Given information >>
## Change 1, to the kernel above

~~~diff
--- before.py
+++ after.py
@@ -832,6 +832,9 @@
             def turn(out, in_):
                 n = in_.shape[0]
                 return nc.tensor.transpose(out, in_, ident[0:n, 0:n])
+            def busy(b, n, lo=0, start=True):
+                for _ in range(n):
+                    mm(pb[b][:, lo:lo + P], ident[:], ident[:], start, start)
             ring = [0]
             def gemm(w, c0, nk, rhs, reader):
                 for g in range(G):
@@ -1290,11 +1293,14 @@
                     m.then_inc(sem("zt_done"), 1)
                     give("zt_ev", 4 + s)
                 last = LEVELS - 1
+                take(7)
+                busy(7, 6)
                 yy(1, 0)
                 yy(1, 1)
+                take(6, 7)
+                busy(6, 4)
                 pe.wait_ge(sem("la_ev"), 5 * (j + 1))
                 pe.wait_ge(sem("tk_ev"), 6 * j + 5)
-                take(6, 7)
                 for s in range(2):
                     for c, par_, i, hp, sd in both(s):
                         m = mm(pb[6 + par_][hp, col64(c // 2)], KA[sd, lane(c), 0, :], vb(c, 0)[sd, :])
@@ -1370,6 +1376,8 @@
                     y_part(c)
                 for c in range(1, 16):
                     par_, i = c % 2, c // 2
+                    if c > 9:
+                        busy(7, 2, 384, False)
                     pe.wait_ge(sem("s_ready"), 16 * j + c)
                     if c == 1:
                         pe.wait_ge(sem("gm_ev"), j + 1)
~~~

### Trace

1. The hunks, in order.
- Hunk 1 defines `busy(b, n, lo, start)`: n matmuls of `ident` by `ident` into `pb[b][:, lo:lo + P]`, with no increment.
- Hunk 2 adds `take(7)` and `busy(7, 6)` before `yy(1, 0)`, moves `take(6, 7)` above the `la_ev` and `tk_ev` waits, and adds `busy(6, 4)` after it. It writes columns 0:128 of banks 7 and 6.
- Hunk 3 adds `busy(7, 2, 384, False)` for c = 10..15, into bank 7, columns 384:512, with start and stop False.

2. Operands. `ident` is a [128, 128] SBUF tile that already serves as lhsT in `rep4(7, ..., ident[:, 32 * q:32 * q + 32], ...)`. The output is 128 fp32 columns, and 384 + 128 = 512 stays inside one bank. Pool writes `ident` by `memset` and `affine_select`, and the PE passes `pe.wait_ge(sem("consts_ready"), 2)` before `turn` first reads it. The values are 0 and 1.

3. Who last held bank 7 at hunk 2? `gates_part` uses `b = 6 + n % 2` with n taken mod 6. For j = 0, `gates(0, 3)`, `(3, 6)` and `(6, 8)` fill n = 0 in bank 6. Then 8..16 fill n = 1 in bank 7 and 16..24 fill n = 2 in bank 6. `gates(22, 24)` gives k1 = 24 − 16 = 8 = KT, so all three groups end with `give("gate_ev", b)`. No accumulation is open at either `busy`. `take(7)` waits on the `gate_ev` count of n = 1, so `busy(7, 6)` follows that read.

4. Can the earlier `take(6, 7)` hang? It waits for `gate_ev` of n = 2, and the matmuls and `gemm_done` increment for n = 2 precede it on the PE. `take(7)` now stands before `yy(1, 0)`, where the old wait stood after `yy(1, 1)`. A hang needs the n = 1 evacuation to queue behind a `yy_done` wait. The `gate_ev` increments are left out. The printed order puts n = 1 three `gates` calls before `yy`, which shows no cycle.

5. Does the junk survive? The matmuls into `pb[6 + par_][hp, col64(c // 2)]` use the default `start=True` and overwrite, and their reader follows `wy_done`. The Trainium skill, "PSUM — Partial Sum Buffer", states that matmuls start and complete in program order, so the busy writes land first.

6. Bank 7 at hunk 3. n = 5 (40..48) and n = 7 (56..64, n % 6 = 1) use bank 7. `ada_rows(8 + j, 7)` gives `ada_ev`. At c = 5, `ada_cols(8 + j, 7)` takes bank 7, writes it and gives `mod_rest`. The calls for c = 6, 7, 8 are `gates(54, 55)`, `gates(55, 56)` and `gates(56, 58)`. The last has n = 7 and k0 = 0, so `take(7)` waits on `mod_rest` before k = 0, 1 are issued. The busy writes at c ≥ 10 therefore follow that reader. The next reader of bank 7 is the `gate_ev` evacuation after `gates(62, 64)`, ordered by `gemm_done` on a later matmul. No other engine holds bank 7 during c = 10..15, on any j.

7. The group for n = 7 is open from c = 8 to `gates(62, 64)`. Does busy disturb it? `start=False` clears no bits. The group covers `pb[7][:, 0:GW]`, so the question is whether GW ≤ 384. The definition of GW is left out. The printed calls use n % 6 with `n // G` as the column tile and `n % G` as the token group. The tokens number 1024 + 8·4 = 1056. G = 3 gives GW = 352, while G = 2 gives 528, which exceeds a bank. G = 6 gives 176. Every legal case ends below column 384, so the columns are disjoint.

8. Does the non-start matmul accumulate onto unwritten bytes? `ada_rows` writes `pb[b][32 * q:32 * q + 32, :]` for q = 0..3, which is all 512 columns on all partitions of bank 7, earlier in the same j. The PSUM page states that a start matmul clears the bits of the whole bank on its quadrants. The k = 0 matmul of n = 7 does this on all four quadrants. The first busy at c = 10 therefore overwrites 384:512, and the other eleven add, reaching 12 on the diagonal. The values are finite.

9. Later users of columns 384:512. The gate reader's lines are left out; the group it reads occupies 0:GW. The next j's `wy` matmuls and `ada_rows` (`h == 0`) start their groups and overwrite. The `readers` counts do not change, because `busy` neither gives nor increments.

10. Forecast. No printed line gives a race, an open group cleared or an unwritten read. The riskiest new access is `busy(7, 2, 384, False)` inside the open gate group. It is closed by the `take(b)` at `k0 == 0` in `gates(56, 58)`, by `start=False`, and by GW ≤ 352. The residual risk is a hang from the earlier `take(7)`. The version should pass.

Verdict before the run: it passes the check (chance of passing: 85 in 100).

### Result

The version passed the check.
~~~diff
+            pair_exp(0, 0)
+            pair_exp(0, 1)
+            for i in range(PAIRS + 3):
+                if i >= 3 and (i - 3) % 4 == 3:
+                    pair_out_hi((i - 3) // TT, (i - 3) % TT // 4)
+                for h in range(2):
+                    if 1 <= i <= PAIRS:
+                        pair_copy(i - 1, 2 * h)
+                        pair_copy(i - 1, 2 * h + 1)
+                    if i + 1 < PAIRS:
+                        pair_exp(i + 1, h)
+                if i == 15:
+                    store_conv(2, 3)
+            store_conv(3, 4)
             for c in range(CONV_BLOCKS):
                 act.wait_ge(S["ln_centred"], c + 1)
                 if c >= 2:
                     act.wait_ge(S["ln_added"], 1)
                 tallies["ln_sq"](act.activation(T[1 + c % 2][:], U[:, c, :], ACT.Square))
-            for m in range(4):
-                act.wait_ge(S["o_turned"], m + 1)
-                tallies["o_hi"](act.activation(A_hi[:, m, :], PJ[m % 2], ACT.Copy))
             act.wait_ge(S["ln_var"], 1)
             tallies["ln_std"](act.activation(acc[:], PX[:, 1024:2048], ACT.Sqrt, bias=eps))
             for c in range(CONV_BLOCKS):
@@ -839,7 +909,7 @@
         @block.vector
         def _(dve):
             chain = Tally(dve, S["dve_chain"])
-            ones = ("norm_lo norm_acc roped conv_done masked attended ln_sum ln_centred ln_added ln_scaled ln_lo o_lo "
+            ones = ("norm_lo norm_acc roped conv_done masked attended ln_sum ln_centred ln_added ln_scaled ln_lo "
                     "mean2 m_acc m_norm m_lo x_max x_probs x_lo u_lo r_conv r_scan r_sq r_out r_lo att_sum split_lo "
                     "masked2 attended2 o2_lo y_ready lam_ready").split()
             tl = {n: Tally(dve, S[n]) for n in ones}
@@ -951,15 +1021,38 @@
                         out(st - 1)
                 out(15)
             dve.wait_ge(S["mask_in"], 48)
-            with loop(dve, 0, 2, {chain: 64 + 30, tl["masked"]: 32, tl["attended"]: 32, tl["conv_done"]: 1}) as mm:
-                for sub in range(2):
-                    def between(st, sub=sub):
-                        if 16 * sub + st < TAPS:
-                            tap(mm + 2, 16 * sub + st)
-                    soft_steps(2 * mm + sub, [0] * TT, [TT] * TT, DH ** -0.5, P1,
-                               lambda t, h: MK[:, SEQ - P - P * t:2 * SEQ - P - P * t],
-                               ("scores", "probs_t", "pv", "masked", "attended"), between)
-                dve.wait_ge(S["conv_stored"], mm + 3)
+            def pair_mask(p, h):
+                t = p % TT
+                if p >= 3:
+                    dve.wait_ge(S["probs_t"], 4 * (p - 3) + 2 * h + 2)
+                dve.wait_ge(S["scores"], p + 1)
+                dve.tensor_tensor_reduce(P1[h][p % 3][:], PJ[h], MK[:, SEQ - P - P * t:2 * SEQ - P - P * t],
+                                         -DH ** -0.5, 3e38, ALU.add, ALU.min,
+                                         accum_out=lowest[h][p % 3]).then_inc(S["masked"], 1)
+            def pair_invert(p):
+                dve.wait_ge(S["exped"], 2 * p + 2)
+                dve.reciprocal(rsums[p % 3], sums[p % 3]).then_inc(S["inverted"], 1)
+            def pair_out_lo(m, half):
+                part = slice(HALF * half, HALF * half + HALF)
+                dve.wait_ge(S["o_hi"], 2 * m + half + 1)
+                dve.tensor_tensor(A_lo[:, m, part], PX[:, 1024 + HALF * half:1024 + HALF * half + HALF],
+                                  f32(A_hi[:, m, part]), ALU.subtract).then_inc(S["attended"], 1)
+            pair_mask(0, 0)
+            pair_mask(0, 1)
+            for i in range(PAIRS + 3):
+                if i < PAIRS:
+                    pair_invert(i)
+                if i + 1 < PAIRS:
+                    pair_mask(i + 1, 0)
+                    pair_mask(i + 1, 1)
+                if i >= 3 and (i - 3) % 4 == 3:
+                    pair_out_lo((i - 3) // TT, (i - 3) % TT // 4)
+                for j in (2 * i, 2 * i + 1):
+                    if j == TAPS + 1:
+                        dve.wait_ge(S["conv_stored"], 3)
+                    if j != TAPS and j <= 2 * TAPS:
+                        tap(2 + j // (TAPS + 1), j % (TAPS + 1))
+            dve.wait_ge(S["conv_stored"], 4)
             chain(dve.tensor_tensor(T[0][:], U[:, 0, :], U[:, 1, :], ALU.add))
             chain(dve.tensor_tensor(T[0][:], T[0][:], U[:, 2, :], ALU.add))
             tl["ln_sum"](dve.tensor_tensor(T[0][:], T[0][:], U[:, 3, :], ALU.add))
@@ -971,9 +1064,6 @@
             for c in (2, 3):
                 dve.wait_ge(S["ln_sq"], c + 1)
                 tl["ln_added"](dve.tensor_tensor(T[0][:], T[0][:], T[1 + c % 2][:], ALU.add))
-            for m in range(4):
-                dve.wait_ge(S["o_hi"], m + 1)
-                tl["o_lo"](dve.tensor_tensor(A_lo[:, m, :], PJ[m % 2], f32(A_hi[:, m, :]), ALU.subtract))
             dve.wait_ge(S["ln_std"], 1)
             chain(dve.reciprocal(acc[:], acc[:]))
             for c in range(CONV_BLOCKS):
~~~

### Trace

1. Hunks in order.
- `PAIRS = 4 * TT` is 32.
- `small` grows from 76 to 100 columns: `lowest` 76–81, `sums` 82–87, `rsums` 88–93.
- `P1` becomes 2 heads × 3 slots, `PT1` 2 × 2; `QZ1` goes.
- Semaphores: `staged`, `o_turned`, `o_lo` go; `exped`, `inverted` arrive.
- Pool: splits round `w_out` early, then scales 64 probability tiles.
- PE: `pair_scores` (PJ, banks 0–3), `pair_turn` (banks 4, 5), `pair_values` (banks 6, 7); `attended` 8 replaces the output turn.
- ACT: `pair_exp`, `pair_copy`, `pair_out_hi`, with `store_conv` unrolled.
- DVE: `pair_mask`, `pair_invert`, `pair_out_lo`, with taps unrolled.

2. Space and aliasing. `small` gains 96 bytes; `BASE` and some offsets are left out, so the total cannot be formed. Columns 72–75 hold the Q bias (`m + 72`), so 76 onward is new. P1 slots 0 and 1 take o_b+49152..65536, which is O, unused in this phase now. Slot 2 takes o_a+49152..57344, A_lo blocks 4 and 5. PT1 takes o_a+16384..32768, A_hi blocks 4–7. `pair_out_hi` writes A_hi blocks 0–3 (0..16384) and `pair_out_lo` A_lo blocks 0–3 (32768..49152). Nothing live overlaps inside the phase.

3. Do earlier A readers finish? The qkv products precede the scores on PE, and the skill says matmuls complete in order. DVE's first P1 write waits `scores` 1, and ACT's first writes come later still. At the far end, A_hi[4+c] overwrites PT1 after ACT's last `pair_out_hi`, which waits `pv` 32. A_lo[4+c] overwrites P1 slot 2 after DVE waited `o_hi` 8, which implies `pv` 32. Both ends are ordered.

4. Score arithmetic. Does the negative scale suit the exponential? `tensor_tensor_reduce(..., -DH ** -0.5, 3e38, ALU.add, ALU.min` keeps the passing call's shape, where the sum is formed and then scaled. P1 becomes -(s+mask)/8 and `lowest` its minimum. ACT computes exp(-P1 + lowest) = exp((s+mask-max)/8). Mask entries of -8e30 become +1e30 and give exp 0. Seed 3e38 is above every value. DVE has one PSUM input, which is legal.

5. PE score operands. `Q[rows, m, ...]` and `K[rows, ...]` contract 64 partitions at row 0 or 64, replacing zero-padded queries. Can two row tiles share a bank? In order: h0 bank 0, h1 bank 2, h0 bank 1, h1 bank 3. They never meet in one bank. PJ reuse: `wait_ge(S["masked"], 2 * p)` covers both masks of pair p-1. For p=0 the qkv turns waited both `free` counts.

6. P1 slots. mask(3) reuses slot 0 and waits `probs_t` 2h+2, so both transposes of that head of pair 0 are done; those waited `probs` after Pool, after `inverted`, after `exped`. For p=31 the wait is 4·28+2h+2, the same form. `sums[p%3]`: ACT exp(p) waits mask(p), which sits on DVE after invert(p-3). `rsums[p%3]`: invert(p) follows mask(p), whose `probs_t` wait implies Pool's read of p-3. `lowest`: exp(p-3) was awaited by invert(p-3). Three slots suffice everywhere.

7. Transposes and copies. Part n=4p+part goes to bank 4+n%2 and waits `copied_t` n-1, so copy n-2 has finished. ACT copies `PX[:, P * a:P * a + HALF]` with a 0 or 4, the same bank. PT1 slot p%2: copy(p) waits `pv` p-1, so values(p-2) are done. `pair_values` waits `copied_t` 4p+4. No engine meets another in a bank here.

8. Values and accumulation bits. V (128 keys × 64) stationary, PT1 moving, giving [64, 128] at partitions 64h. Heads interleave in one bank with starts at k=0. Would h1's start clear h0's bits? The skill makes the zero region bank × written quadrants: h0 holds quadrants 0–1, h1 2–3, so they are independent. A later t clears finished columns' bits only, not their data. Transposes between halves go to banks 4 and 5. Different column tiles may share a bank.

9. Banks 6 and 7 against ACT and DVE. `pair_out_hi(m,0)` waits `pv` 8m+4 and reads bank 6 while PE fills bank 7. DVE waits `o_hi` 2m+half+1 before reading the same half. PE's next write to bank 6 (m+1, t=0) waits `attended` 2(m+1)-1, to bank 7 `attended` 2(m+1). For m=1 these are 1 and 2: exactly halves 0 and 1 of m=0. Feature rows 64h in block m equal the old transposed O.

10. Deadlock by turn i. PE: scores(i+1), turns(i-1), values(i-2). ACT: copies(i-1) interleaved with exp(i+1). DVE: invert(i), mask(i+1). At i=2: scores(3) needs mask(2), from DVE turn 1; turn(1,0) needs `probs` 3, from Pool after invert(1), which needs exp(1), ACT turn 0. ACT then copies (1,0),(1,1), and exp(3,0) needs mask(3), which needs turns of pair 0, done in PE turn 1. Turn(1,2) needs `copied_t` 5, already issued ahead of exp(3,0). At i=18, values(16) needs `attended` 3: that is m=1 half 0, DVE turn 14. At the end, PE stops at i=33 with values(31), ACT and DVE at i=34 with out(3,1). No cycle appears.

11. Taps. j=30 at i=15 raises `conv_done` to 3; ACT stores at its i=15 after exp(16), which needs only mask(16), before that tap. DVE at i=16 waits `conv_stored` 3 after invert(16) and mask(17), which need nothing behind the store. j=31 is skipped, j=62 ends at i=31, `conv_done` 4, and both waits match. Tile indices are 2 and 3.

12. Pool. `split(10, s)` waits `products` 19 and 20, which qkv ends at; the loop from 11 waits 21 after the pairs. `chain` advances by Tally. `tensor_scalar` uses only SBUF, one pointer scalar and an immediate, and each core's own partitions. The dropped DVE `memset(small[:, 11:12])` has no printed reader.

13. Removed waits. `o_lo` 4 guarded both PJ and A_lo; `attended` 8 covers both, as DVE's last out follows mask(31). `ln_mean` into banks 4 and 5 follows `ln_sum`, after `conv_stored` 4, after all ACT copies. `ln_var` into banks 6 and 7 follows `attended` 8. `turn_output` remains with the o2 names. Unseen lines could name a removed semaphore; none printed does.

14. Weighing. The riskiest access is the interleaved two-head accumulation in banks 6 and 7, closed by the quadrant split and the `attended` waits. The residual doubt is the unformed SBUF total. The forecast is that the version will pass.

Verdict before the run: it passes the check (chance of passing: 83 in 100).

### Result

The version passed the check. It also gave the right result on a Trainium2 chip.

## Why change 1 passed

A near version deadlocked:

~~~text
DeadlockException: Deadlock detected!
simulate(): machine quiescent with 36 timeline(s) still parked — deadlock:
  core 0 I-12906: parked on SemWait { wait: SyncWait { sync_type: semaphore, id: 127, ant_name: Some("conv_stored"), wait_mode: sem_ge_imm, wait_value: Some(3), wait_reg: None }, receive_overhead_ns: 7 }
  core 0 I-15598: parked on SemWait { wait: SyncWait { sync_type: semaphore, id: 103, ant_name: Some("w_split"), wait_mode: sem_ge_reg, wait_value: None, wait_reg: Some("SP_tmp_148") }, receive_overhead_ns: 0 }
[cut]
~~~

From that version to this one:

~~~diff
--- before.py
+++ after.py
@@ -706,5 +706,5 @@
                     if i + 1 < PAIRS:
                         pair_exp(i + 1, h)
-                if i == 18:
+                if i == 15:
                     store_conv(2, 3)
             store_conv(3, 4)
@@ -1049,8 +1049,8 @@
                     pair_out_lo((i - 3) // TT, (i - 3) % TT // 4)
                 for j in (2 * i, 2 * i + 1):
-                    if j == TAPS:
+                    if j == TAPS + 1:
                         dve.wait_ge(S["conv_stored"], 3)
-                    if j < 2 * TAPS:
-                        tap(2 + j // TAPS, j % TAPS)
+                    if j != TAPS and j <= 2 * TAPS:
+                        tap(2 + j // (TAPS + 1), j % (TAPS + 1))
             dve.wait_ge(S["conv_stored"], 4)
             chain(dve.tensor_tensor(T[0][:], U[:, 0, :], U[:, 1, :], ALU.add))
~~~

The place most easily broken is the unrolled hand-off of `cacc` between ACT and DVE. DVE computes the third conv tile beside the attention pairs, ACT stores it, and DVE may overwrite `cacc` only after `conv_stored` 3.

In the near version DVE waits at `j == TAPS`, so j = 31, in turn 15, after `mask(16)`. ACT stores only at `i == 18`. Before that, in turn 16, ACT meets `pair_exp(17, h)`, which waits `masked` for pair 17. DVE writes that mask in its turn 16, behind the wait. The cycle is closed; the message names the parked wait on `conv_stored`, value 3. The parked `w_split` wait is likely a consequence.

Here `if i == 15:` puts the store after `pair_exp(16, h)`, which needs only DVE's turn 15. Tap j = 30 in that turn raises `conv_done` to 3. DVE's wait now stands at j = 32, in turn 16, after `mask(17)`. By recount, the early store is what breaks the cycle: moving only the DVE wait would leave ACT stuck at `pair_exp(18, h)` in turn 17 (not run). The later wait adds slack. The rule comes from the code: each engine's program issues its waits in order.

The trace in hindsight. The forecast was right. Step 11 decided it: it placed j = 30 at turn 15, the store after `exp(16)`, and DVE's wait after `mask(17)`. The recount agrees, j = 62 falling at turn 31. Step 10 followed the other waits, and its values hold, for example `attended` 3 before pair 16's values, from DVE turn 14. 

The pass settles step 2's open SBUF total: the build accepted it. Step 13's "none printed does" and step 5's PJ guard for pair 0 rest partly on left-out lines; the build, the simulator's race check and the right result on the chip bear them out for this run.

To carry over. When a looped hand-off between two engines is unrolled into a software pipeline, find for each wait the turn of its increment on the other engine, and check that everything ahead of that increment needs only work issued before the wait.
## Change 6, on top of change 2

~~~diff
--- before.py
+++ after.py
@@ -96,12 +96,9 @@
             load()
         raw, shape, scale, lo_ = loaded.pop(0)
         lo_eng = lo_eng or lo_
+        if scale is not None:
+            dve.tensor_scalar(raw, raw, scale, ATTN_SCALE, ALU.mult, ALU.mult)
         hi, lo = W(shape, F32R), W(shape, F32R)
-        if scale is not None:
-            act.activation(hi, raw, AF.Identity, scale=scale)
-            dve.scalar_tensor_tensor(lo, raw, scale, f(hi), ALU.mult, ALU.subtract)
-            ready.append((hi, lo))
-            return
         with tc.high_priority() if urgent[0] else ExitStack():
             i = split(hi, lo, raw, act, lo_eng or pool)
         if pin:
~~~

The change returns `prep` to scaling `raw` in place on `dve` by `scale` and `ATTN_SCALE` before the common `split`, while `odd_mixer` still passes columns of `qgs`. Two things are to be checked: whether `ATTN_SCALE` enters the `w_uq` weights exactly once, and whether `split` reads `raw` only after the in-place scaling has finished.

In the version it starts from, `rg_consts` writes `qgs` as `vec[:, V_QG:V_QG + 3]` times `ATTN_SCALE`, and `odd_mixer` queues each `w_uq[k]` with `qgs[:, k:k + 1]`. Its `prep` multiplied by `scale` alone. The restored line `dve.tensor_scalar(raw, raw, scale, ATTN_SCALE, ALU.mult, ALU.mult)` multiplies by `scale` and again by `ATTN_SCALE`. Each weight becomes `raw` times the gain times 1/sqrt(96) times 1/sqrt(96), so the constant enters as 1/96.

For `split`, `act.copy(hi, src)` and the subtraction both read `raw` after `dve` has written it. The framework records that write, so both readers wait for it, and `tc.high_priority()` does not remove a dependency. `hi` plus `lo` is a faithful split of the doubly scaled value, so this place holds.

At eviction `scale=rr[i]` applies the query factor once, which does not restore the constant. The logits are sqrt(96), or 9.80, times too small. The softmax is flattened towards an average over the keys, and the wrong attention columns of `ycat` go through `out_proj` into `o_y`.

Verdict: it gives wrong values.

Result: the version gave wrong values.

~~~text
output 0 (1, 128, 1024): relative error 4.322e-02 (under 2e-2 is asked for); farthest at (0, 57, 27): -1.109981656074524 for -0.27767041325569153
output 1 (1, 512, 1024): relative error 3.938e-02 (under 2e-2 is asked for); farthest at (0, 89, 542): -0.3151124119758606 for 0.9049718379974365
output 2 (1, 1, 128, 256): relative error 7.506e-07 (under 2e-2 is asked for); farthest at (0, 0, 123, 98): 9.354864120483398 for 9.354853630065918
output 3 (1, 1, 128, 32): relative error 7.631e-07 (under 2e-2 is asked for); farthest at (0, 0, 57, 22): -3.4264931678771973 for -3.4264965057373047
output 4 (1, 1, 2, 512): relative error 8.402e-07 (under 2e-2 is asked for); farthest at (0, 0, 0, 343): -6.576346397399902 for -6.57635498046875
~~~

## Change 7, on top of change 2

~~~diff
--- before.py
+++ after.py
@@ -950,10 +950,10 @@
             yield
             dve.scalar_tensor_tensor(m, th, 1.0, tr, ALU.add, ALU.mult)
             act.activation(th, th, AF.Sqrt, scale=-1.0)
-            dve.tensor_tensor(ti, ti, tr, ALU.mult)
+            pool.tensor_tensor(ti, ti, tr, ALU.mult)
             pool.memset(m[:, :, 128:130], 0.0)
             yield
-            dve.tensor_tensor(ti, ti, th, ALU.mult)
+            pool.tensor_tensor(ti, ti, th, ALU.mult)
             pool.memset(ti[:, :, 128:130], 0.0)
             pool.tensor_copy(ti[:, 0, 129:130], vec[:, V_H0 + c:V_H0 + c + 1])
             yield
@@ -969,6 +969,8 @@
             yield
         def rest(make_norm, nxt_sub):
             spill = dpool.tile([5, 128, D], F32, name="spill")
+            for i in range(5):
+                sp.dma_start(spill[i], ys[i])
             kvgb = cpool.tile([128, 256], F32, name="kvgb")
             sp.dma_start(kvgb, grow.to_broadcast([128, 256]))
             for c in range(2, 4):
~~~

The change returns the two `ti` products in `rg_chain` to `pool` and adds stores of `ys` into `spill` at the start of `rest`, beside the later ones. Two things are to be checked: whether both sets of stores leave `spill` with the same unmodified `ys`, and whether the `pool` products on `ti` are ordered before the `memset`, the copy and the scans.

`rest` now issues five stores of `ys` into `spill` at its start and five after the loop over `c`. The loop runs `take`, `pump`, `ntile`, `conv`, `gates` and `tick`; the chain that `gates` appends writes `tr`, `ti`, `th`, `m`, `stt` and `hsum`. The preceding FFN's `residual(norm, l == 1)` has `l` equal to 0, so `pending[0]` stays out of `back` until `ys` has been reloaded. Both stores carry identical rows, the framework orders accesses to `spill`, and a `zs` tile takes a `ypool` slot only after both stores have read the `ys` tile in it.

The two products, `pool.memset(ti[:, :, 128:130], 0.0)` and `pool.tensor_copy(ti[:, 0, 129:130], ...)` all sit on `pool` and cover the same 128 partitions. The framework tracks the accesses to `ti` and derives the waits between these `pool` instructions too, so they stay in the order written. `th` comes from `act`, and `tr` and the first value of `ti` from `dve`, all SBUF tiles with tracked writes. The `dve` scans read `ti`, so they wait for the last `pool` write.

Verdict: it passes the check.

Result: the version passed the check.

Task >> In the data above, tally the lines holding "goes" and answer with the figure only.

Answer to this exercise >> 2